• [DATA IN THIS EXERCISE]:
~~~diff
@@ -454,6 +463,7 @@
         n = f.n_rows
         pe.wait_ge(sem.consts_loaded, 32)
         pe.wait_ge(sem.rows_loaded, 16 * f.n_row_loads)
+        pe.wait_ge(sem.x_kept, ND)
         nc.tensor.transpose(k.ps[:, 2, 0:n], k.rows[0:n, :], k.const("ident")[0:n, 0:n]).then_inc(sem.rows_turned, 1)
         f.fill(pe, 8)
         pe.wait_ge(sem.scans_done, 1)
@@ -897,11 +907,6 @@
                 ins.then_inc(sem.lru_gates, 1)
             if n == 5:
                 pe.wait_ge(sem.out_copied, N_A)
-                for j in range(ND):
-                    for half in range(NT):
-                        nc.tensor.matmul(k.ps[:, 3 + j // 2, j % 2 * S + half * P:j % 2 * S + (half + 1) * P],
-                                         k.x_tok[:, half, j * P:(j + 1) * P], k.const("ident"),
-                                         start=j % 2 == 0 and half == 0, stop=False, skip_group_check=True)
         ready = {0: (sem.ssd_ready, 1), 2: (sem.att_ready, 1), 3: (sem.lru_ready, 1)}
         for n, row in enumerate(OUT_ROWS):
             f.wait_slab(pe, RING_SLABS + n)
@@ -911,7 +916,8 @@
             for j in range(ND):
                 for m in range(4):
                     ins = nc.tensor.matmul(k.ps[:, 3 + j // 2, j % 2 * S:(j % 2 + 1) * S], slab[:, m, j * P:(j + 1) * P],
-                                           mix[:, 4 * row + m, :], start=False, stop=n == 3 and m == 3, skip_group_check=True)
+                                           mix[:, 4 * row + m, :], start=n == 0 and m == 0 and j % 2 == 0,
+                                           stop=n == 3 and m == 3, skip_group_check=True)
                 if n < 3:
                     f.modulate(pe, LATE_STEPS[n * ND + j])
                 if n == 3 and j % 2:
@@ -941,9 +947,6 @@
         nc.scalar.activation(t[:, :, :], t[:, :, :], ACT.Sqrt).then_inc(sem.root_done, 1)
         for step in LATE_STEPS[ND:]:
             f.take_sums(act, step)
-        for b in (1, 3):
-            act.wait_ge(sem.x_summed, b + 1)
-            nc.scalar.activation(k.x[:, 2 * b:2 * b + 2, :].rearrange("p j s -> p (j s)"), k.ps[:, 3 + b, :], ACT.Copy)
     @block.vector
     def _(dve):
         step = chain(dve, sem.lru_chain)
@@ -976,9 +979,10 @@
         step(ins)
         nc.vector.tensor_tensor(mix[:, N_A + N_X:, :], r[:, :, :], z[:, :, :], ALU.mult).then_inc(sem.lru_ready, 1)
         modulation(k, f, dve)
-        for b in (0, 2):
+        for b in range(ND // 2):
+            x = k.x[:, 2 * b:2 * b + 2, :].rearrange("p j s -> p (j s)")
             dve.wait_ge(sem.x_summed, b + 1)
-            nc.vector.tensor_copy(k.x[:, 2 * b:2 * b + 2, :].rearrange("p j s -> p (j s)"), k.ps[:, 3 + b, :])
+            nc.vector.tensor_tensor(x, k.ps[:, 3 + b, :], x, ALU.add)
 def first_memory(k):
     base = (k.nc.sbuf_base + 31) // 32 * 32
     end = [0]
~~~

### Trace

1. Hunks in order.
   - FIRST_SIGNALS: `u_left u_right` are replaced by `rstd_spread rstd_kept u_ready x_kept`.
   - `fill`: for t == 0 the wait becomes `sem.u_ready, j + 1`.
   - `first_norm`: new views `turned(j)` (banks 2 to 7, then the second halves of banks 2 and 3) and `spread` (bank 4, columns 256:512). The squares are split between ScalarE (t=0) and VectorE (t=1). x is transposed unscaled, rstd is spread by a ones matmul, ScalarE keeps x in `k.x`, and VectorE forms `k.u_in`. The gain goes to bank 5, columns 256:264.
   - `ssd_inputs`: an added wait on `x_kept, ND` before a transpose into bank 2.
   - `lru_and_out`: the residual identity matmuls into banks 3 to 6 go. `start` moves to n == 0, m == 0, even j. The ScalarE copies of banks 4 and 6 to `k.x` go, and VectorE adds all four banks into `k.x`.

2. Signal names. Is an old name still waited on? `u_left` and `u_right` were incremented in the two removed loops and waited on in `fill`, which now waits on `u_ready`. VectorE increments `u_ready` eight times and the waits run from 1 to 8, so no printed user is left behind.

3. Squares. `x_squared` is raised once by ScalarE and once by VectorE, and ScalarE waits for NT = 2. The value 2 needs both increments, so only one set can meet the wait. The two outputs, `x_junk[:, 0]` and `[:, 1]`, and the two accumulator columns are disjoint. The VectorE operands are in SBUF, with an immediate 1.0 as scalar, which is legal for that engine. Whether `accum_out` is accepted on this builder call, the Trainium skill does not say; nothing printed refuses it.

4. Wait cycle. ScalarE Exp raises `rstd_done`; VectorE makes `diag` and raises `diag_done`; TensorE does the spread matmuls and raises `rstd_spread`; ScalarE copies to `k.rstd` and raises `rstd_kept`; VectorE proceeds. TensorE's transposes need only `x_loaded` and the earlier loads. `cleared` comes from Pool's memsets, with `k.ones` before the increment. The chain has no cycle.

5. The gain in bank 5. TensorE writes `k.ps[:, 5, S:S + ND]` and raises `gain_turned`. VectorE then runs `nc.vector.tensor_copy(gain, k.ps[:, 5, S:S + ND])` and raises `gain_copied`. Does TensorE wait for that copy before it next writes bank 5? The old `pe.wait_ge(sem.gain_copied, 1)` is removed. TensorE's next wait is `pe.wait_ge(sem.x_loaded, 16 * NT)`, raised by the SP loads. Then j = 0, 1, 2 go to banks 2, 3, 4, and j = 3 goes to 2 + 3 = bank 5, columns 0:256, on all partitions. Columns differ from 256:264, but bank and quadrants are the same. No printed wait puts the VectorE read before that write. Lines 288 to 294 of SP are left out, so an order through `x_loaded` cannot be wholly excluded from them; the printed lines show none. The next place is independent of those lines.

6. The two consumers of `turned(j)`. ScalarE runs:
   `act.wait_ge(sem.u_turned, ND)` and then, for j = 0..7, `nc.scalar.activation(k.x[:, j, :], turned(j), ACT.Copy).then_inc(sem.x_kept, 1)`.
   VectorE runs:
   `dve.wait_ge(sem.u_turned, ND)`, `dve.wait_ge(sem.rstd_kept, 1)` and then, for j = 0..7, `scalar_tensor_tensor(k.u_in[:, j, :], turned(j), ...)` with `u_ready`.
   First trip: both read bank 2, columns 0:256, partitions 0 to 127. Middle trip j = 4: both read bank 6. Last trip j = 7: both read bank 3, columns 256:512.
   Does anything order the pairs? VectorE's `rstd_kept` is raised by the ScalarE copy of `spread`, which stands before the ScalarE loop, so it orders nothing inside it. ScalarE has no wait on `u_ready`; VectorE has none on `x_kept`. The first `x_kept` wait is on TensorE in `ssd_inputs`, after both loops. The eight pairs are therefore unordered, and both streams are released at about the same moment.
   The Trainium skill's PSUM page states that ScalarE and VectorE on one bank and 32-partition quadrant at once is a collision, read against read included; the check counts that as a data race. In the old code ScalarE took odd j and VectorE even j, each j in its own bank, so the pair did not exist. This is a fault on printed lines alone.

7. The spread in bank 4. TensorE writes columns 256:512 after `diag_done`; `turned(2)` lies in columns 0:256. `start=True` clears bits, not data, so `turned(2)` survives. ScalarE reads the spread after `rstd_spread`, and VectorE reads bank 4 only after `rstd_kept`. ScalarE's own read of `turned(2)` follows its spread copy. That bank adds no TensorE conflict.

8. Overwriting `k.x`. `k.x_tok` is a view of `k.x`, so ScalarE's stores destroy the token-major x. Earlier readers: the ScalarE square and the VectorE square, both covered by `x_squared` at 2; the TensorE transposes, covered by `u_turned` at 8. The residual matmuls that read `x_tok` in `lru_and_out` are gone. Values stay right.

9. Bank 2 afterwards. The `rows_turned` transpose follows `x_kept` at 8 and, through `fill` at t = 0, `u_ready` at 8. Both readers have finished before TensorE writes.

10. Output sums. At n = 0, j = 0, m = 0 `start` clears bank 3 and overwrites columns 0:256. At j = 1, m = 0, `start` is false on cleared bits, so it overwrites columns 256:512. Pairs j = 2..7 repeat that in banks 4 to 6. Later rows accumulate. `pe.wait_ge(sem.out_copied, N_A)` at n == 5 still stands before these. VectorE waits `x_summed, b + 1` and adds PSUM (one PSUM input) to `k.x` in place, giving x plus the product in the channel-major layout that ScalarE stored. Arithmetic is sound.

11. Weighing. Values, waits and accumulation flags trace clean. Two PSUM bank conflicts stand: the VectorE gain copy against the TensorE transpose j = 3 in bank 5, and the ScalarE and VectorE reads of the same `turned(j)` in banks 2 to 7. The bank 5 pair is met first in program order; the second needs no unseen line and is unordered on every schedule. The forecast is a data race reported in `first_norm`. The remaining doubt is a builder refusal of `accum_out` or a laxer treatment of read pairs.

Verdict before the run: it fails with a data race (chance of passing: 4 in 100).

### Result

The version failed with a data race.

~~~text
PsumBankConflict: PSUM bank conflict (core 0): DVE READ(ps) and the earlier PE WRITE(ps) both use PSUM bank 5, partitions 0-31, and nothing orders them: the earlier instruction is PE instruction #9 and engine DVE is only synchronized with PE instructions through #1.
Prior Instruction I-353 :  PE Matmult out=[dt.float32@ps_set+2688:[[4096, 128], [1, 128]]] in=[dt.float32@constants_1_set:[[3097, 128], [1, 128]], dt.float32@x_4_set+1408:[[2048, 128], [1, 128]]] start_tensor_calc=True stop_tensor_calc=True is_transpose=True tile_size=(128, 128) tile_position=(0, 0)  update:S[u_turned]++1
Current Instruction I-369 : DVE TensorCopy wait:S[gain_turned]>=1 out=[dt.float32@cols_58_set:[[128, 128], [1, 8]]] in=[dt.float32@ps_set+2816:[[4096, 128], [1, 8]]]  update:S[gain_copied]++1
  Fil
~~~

• [WHAT IS REQUIRED]:
If a line in the material contains "into", show it.

• [OUTPUT FOR THIS EXERCISE]:
   - `ssd_inputs`: an added wait on `x_kept, ND` before a transpose into bank 2.
   - `lru_and_out`: the residual identity matmuls into banks 3 to 6 go. `start` moves to n == 0, m == 0, even j. The ScalarE copies of banks 4 and 6 to `k.x` go, and VectorE adds all four banks into `k.x`.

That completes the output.